Stored data entries
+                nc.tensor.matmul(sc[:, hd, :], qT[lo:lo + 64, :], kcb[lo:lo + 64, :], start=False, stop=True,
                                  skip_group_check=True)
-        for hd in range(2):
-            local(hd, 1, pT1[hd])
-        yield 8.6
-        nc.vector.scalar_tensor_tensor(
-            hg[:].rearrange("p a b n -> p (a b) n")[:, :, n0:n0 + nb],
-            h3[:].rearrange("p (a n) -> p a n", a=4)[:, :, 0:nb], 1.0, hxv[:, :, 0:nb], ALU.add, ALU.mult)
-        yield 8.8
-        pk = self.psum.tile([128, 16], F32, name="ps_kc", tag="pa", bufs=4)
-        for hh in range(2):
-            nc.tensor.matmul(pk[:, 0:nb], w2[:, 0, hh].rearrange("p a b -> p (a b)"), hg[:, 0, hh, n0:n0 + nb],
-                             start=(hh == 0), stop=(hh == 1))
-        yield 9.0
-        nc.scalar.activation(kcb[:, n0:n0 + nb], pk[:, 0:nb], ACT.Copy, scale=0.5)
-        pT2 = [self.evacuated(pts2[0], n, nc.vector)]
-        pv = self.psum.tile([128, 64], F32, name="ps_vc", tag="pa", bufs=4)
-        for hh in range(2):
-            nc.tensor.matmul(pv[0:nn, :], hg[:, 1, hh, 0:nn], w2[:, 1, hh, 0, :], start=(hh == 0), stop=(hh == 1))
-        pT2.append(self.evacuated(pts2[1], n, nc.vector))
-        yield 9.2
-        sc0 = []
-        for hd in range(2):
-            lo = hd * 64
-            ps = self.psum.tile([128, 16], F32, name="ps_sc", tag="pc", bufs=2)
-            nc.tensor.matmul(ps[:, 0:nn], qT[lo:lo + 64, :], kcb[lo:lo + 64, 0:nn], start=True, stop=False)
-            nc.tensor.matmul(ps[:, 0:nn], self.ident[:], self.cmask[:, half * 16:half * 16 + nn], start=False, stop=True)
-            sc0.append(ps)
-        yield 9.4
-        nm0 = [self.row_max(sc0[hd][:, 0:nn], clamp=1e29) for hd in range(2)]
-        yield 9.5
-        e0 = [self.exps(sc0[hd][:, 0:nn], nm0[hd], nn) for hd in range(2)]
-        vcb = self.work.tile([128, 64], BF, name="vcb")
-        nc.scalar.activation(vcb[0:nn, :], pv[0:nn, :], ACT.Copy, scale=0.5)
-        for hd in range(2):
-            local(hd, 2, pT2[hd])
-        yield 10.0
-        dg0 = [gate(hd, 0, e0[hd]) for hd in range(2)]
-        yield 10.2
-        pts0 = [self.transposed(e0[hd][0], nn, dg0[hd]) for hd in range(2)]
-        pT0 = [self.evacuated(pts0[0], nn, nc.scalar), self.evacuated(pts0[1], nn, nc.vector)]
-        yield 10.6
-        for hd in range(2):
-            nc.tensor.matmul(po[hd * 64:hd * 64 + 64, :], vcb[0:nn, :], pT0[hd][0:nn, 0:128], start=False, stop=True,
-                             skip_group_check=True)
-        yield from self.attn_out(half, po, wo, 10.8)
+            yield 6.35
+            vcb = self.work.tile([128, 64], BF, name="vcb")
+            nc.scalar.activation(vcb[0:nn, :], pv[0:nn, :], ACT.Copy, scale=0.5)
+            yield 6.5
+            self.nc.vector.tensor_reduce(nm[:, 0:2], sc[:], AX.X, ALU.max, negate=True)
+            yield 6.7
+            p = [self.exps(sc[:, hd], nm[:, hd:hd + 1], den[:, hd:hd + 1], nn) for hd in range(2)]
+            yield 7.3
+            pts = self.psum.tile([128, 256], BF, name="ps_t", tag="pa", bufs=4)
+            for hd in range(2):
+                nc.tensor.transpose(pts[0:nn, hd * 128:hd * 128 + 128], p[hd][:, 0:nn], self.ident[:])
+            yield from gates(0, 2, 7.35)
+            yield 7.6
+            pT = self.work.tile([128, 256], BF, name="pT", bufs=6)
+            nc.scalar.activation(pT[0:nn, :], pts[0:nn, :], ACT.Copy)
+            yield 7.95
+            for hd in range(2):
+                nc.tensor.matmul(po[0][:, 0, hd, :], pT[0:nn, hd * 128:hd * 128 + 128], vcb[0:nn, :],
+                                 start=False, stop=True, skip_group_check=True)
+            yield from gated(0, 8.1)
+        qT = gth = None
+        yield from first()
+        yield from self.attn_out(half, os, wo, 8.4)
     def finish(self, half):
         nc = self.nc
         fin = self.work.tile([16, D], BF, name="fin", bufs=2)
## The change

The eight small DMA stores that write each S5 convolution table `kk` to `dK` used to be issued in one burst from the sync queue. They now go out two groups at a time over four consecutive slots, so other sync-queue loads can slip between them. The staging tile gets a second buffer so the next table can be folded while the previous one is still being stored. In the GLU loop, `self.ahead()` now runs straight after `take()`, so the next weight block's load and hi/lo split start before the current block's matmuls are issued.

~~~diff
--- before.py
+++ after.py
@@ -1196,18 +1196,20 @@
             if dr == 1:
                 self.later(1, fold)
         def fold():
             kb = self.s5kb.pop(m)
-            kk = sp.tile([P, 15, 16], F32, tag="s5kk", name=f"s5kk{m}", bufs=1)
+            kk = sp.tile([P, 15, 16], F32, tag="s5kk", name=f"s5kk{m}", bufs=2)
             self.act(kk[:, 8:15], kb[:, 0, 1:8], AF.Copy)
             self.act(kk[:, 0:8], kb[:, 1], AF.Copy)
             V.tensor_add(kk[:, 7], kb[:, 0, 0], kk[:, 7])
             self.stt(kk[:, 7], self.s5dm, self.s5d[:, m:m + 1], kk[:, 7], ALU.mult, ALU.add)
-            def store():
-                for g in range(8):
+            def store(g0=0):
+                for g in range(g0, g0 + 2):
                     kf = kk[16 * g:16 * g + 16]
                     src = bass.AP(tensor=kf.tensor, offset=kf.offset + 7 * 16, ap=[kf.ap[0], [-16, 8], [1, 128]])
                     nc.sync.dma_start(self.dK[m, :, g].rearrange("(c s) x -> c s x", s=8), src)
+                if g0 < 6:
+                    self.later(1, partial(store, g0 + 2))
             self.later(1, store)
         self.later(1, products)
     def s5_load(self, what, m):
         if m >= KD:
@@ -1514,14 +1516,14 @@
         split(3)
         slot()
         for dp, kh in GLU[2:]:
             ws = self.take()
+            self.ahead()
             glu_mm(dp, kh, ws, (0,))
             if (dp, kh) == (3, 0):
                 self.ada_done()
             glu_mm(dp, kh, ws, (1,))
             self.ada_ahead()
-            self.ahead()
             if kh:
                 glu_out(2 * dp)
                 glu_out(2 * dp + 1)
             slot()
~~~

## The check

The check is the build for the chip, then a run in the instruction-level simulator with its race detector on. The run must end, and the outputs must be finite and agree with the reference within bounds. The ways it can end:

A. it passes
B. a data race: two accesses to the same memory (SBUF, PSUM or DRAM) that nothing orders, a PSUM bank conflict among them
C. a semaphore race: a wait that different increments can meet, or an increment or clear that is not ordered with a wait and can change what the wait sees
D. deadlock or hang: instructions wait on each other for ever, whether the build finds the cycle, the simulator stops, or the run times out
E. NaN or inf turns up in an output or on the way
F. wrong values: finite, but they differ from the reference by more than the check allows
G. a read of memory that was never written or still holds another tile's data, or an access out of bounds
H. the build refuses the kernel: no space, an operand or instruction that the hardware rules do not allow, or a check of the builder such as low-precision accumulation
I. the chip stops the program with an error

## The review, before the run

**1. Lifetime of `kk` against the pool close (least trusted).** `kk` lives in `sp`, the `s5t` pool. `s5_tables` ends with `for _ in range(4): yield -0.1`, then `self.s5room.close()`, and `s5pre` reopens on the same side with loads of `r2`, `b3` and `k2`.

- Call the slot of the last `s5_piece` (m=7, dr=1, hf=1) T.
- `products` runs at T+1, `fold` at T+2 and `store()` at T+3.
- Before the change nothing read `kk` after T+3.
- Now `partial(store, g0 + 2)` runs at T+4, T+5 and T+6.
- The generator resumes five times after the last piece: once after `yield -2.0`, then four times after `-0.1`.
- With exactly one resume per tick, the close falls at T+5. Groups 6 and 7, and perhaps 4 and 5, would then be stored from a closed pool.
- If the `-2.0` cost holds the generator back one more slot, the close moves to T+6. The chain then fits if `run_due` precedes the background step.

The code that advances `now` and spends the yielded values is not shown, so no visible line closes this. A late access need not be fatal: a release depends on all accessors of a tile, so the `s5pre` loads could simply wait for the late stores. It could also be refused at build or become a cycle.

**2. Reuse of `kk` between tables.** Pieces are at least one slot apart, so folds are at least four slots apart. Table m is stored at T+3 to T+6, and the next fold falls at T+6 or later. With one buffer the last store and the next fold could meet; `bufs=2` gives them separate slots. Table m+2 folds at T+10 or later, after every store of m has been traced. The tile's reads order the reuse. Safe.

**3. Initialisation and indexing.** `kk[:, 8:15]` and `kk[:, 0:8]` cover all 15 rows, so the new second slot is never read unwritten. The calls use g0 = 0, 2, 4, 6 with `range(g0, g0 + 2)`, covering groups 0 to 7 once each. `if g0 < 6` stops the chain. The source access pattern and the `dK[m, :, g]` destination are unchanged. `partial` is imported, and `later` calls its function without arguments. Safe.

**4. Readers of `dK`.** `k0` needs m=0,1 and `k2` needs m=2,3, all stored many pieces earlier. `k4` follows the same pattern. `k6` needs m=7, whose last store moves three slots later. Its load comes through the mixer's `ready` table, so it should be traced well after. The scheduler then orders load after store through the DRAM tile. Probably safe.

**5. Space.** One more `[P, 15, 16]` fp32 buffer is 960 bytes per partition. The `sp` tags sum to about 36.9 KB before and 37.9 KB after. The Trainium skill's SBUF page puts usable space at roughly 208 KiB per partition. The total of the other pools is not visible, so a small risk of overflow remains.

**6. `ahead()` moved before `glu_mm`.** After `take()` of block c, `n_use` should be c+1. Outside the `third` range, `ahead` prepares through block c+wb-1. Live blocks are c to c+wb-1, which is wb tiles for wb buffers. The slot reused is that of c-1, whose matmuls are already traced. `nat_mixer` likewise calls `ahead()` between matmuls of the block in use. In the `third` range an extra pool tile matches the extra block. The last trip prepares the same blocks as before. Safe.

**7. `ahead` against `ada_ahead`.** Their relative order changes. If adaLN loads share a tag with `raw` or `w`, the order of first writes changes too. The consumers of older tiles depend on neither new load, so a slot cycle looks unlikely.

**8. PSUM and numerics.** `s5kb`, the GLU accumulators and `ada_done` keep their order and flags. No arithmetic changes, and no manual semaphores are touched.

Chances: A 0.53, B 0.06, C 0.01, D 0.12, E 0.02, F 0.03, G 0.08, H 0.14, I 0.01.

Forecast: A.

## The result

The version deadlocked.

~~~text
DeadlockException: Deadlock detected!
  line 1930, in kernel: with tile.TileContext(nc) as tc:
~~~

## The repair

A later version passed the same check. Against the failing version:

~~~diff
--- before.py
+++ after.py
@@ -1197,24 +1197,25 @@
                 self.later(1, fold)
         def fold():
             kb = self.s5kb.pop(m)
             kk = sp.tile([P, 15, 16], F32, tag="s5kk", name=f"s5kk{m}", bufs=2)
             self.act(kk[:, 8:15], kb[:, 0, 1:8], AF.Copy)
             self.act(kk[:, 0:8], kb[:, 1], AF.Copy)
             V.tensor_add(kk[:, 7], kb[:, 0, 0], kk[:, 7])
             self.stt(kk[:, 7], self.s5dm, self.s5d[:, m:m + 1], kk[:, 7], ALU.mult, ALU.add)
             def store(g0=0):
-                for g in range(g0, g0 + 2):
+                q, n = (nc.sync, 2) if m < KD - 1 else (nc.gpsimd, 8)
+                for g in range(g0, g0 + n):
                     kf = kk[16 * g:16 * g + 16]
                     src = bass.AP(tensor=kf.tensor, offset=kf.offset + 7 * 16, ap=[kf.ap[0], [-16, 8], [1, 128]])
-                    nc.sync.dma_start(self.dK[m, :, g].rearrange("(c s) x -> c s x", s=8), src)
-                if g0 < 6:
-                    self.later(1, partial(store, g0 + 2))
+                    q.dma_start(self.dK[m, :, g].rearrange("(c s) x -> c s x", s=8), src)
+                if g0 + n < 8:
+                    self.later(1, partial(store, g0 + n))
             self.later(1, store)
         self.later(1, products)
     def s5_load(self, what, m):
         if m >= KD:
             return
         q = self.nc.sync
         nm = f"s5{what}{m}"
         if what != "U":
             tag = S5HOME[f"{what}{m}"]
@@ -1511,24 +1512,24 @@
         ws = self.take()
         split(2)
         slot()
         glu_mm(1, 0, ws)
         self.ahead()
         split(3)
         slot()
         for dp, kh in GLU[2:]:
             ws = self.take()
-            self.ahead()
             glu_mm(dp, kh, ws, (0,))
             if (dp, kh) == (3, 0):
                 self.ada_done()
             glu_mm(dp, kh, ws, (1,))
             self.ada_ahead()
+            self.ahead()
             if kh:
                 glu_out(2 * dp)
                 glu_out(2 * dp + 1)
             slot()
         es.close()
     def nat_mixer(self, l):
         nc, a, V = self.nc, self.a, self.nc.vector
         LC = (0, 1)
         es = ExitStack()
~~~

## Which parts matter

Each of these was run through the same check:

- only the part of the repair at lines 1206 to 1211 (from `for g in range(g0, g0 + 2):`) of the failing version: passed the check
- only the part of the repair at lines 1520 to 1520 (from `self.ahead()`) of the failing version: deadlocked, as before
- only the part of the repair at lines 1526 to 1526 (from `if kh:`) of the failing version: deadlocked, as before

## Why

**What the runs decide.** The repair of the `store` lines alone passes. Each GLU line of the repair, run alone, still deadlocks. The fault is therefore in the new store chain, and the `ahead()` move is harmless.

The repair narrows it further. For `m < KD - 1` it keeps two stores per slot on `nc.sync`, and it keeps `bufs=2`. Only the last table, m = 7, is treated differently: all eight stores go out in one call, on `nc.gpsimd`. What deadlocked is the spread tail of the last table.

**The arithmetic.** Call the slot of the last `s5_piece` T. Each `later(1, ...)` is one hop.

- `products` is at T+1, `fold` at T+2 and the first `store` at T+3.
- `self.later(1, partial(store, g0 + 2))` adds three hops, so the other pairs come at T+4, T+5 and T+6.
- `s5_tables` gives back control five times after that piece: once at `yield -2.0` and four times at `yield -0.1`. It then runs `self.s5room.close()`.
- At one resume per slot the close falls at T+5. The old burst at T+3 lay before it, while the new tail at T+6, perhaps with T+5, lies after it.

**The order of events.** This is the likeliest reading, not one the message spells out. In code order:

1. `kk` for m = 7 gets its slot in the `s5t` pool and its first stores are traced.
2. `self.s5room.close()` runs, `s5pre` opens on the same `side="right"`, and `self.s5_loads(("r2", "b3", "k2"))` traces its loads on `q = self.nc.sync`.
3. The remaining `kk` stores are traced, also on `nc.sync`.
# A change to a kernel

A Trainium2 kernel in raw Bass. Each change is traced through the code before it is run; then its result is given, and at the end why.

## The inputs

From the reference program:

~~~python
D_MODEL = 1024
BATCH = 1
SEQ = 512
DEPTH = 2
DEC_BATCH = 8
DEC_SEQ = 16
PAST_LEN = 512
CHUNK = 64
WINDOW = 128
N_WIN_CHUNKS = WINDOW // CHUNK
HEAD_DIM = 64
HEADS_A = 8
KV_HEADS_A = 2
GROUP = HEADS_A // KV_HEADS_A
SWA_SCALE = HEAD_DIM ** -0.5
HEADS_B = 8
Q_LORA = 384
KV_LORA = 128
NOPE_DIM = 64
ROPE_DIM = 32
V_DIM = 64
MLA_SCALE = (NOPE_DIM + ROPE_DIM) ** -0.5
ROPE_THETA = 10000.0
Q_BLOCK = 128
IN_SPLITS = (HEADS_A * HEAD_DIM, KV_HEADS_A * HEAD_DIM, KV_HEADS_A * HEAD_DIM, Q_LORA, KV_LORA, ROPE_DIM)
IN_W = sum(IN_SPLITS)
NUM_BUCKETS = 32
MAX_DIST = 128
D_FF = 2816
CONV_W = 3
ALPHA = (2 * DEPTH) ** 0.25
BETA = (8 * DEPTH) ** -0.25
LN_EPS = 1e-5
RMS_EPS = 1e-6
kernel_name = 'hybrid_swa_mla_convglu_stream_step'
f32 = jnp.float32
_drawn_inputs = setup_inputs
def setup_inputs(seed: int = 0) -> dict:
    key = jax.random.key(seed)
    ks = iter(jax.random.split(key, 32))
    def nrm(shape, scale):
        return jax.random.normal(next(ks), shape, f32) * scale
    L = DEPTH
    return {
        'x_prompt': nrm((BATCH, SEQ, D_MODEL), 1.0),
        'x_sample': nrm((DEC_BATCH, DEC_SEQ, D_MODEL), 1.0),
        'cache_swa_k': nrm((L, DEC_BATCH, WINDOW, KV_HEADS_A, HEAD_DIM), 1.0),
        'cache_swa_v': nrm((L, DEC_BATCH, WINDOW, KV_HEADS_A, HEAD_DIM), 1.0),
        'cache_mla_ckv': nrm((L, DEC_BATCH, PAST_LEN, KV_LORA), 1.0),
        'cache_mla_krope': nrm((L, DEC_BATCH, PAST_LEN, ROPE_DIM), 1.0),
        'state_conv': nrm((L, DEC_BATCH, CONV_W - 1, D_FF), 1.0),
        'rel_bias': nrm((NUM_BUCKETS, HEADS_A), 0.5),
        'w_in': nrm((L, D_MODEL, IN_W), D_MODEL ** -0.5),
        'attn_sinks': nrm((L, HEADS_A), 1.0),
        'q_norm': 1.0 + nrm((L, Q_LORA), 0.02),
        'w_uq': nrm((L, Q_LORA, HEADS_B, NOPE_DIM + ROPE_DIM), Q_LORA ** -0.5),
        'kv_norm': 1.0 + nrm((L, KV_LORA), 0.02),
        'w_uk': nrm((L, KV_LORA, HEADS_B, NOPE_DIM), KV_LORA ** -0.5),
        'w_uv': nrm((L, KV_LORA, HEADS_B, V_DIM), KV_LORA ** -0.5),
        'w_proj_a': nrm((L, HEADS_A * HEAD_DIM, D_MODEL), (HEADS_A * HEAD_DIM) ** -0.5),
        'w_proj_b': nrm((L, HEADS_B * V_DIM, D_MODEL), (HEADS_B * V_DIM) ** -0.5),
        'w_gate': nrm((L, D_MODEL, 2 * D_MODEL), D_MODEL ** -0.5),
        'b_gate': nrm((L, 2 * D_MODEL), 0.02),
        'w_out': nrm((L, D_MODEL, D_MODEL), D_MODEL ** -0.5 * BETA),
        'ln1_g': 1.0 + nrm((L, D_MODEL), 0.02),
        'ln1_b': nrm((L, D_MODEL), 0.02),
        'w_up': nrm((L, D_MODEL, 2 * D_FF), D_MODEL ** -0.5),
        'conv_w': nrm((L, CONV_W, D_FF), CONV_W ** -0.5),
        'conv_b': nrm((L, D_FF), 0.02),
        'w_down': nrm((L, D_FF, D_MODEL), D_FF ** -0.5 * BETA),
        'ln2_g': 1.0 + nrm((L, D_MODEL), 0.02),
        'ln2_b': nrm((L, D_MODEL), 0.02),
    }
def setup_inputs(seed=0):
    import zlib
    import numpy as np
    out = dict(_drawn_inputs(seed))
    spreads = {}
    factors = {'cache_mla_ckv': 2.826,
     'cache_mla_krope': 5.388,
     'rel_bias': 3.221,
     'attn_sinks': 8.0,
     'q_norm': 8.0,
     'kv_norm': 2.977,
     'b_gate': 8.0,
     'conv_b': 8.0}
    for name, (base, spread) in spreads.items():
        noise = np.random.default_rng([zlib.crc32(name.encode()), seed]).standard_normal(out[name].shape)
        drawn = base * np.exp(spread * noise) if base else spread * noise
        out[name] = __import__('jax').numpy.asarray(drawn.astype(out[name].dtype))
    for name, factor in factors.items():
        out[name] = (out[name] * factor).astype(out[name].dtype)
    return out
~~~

EXERCISE PROMPT
Using the records above, repeat exactly the lines from the first one through the line with "0:nb], ALU.add, ALU.mult)".

RESPONSE
+                nc.tensor.matmul(sc[:, hd, :], qT[lo:lo + 64, :], kcb[lo:lo + 64, :], start=False, stop=True,
                                  skip_group_check=True)
-        for hd in range(2):
-            local(hd, 1, pT1[hd])
-        yield 8.6
-        nc.vector.scalar_tensor_tensor(
-            hg[:].rearrange("p a b n -> p (a b) n")[:, :, n0:n0 + nb],
-            h3[:].rearrange("p (a n) -> p a n", a=4)[:, :, 0:nb], 1.0, hxv[:, :, 0:nb], ALU.add, ALU.mult)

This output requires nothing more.